▸ TASK DESCRIPTION:
I need the records below retyped exactly.

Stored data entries
*** Begin section ***
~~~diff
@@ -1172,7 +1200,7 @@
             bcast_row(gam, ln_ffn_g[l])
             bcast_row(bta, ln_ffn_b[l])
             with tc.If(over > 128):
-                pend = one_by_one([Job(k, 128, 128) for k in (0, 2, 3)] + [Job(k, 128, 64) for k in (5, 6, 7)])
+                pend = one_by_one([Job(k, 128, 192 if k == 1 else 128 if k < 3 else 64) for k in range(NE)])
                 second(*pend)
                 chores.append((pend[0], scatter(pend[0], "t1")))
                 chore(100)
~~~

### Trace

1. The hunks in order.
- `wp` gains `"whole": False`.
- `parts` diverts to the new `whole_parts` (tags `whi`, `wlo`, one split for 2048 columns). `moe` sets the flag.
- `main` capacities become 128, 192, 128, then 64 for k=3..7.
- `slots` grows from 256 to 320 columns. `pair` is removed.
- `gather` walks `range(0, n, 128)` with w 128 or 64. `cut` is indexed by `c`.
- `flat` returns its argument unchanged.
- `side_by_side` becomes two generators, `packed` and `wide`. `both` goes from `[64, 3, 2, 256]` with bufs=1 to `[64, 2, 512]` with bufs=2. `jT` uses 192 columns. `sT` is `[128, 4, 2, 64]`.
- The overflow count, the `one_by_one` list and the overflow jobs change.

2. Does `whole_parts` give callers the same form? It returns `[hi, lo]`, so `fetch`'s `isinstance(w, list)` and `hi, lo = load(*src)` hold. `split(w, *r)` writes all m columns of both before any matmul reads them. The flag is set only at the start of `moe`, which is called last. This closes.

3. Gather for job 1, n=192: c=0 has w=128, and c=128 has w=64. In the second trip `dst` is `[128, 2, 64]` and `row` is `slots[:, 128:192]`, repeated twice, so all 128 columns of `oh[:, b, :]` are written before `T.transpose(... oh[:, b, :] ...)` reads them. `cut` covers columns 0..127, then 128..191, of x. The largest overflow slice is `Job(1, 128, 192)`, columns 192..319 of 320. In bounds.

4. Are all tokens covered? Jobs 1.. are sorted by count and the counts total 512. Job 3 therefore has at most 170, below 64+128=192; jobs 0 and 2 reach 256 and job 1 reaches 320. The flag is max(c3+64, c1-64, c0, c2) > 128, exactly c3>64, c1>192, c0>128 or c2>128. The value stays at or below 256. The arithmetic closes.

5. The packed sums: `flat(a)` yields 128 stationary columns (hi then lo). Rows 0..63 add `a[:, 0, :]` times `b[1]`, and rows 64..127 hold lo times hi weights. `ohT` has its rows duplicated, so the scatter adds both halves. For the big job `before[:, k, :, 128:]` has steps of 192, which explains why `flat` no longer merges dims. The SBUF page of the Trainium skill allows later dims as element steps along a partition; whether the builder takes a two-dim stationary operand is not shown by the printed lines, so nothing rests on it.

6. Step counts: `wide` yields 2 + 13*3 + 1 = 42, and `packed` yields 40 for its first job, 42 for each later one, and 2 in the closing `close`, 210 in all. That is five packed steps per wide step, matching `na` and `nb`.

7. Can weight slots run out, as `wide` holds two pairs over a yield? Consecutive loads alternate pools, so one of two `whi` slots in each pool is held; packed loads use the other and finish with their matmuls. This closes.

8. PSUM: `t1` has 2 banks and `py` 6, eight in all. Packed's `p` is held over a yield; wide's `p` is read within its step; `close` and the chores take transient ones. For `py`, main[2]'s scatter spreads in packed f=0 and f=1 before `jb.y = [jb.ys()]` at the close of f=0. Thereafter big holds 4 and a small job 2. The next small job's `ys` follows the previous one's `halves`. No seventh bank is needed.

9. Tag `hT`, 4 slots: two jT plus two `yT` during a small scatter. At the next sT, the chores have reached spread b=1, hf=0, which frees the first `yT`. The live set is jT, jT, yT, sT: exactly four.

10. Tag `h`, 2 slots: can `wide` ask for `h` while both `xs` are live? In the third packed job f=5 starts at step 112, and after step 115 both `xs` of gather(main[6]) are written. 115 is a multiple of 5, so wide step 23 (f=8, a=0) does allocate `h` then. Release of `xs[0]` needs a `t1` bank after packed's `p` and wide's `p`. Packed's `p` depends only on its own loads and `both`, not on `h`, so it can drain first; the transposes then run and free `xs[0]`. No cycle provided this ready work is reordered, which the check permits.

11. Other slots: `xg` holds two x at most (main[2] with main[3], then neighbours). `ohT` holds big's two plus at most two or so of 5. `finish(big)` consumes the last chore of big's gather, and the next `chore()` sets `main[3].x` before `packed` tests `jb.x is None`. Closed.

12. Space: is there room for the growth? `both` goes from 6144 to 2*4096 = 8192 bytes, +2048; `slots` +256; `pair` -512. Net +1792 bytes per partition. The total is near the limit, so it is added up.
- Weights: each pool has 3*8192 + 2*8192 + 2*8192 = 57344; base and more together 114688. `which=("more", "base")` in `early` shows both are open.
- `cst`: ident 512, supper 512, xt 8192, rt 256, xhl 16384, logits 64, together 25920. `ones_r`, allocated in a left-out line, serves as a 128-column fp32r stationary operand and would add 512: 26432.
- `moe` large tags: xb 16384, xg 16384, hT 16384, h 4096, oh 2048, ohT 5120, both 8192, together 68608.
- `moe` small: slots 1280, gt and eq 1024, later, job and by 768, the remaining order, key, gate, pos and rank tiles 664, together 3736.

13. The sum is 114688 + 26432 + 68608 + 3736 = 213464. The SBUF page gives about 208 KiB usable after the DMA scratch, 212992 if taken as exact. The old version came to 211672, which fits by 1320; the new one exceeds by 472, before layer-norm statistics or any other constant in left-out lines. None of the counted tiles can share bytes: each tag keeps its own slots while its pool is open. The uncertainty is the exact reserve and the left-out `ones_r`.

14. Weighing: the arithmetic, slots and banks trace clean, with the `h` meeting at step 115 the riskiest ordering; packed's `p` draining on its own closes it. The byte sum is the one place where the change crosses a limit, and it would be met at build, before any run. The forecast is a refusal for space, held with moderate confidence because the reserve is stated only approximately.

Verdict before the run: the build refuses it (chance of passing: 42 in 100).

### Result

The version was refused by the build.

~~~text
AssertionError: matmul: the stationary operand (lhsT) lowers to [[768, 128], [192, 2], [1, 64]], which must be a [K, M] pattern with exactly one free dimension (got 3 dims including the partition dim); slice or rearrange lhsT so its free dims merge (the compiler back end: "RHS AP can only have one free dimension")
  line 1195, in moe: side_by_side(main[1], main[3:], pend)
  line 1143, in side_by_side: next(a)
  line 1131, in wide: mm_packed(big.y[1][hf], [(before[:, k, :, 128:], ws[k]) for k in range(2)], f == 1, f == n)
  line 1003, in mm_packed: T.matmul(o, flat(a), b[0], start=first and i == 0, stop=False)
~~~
*** End section ***
▸ WRITTEN ANSWER:
~~~diff
@@ -1172,7 +1200,7 @@
             bcast_row(gam, ln_ffn_g[l])
             bcast_row(bta, ln_ffn_b[l])
             with tc.If(over > 128):
-                pend = one_by_one([Job(k, 128, 128) for k in (0, 2, 3)] + [Job(k, 128, 64) for k in (5, 6, 7)])
+                pend = one_by_one([Job(k, 128, 192 if k == 1 else 128 if k < 3 else 64) for k in range(NE)])
                 second(*pend)
                 chores.append((pend[0], scatter(pend[0], "t1")))
                 chore(100)
~~~

### Trace

1. The hunks in order.
- `wp` gains `"whole": False`.
- `parts` diverts to the new `whole_parts` (tags `whi`, `wlo`, one split for 2048 columns). `moe` sets the flag.
- `main` capacities become 128, 192, 128, then 64 for k=3..7.
- `slots` grows from 256 to 320 columns. `pair` is removed.
- `gather` walks `range(0, n, 128)` with w 128 or 64. `cut` is indexed by `c`.
- `flat` returns its argument unchanged.
- `side_by_side` becomes two generators, `packed` and `wide`. `both` goes from `[64, 3, 2, 256]` with bufs=1 to `[64, 2, 512]` with bufs=2. `jT` uses 192 columns. `sT` is `[128, 4, 2, 64]`.
- The overflow count, the `one_by_one` list and the overflow jobs change.

2. Does `whole_parts` give callers the same form? It returns `[hi, lo]`, so `fetch`'s `isinstance(w, list)` and `hi, lo = load(*src)` hold. `split(w, *r)` writes all m columns of both before any matmul reads them. The flag is set only at the start of `moe`, which is called last. This closes.

3. Gather for job 1, n=192: c=0 has w=128, and c=128 has w=64. In the second trip `dst` is `[128, 2, 64]` and `row` is `slots[:, 128:192]`, repeated twice, so all 128 columns of `oh[:, b, :]` are written before `T.transpose(... oh[:, b, :] ...)` reads them. `cut` covers columns 0..127, then 128..191, of x. The largest overflow slice is `Job(1, 128, 192)`, columns 192..319 of 320. In bounds.

4. Are all tokens covered? Jobs 1.. are sorted by count and the counts total 512. Job 3 therefore has at most 170, below 64+128=192; jobs 0 and 2 reach 256 and job 1 reaches 320. The flag is max(c3+64, c1-64, c0, c2) > 128, exactly c3>64, c1>192, c0>128 or c2>128. The value stays at or below 256. The arithmetic closes.

5. The packed sums: `flat(a)` yields 128 stationary columns (hi then lo). Rows 0..63 add `a[:, 0, :]` times `b[1]`, and rows 64..127 hold lo times hi weights. `ohT` has its rows duplicated, so the scatter adds both halves. For the big job `before[:, k, :, 128:]` has steps of 192, which explains why `flat` no longer merges dims. The SBUF page of the Trainium skill allows later dims as element steps along a partition; whether the builder takes a two-dim stationary operand is not shown by the printed lines, so nothing rests on it.

6. Step counts: `wide` yields 2 + 13*3 + 1 = 42, and `packed` yields 40 for its first job, 42 for each later one, and 2 in the closing `close`, 210 in all. That is five packed steps per wide step, matching `na` and `nb`.

7. Can weight slots run out, as `wide` holds two pairs over a yield? Consecutive loads alternate pools, so one of two `whi` slots in each pool is held; packed loads use the other and finish with their matmuls. This closes.

8. PSUM: `t1` has 2 banks and `py` 6, eight in all. Packed's `p` is held over a yield; wide's `p` is read within its step; `close` and the chores take transient ones. For `py`, main[2]'s scatter spreads in packed f=0 and f=1 before `jb.y = [jb.ys()]` at the close of f=0. Thereafter big holds 4 and a small job 2. The next small job's `ys` follows the previous one's `halves`. No seventh bank is needed.

9. Tag `hT`, 4 slots: two jT plus two `yT` during a small scatter. At the next sT, the chores have reached spread b=1, hf=0, which frees the first `yT`. The live set is jT, jT, yT, sT: exactly four.

10. Tag `h`, 2 slots: can `wide` ask for `h` while both `xs` are live? In the third packed job f=5 starts at step 112, and after step 115 both `xs` of gather(main[6]) are written. 115 is a multiple of 5, so wide step 23 (f=8, a=0) does allocate `h` then. Release of `xs[0]` needs a `t1` bank after packed's `p` and wide's `p`. Packed's `p` depends only on its own loads and `both`, not on `h`, so it can drain first; the transposes then run and free `xs[0]`. No cycle provided this ready work is reordered, which the check permits.

11. Other slots: `xg` holds two x at most (main[2] with main[3], then neighbours). `ohT` holds big's two plus at most two or so of 5. `finish(big)` consumes the last chore of big's gather, and the next `chore()` sets `main[3].x` before `packed` tests `jb.x is None`. Closed.

12. Space: is there room for the growth? `both` goes from 6144 to 2*4096 = 8192 bytes, +2048; `slots` +256; `pair` -512. Net +1792 bytes per partition. The total is near the limit, so it is added up.
- Weights: each pool has 3*8192 + 2*8192 + 2*8192 = 57344; base and more together 114688. `which=("more", "base")` in `early` shows both are open.
- `cst`: ident 512, supper 512, xt 8192, rt 256, xhl 16384, logits 64, together 25920. `ones_r`, allocated in a left-out line, serves as a 128-column fp32r stationary operand and would add 512: 26432.
- `moe` large tags: xb 16384, xg 16384, hT 16384, h 4096, oh 2048, ohT 5120, both 8192, together 68608.
- `moe` small: slots 1280, gt and eq 1024, later, job and by 768, the remaining order, key, gate, pos and rank tiles 664, together 3736.

13. The sum is 114688 + 26432 + 68608 + 3736 = 213464. The SBUF page gives about 208 KiB usable after the DMA scratch, 212992 if taken as exact. The old version came to 211672, which fits by 1320; the new one exceeds by 472, before layer-norm statistics or any other constant in left-out lines. None of the counted tiles can share bytes: each tag keeps its own slots while its pool is open. The uncertainty is the exact reserve and the left-out `ones_r`.

14. Weighing: the arithmetic, slots and banks trace clean, with the `h` meeting at step 115 the riskiest ordering; packed's `p` draining on its own closes it. The byte sum is the one place where the change crosses a limit, and it would be met at build, before any run. The forecast is a refusal for space, held with moderate confidence because the reserve is stated only approximately.

Verdict before the run: the build refuses it (chance of passing: 42 in 100).

### Result

The version was refused by the build.

~~~text
AssertionError: matmul: the stationary operand (lhsT) lowers to [[768, 128], [192, 2], [1, 64]], which must be a [K, M] pattern with exactly one free dimension (got 3 dims including the partition dim); slice or rearrange lhsT so its free dims merge (the compiler back end: "RHS AP can only have one free dimension")
  line 1195, in moe: side_by_side(main[1], main[3:], pend)
  line 1143, in side_by_side: next(a)
  line 1131, in wide: mm_packed(big.y[1][hf], [(before[:, k, :, 128:], ws[k]) for k in range(2)], f == 1, f == n)
  line 1003, in mm_packed: T.matmul(o, flat(a), b[0], start=first and i == 0, stop=False)
~~~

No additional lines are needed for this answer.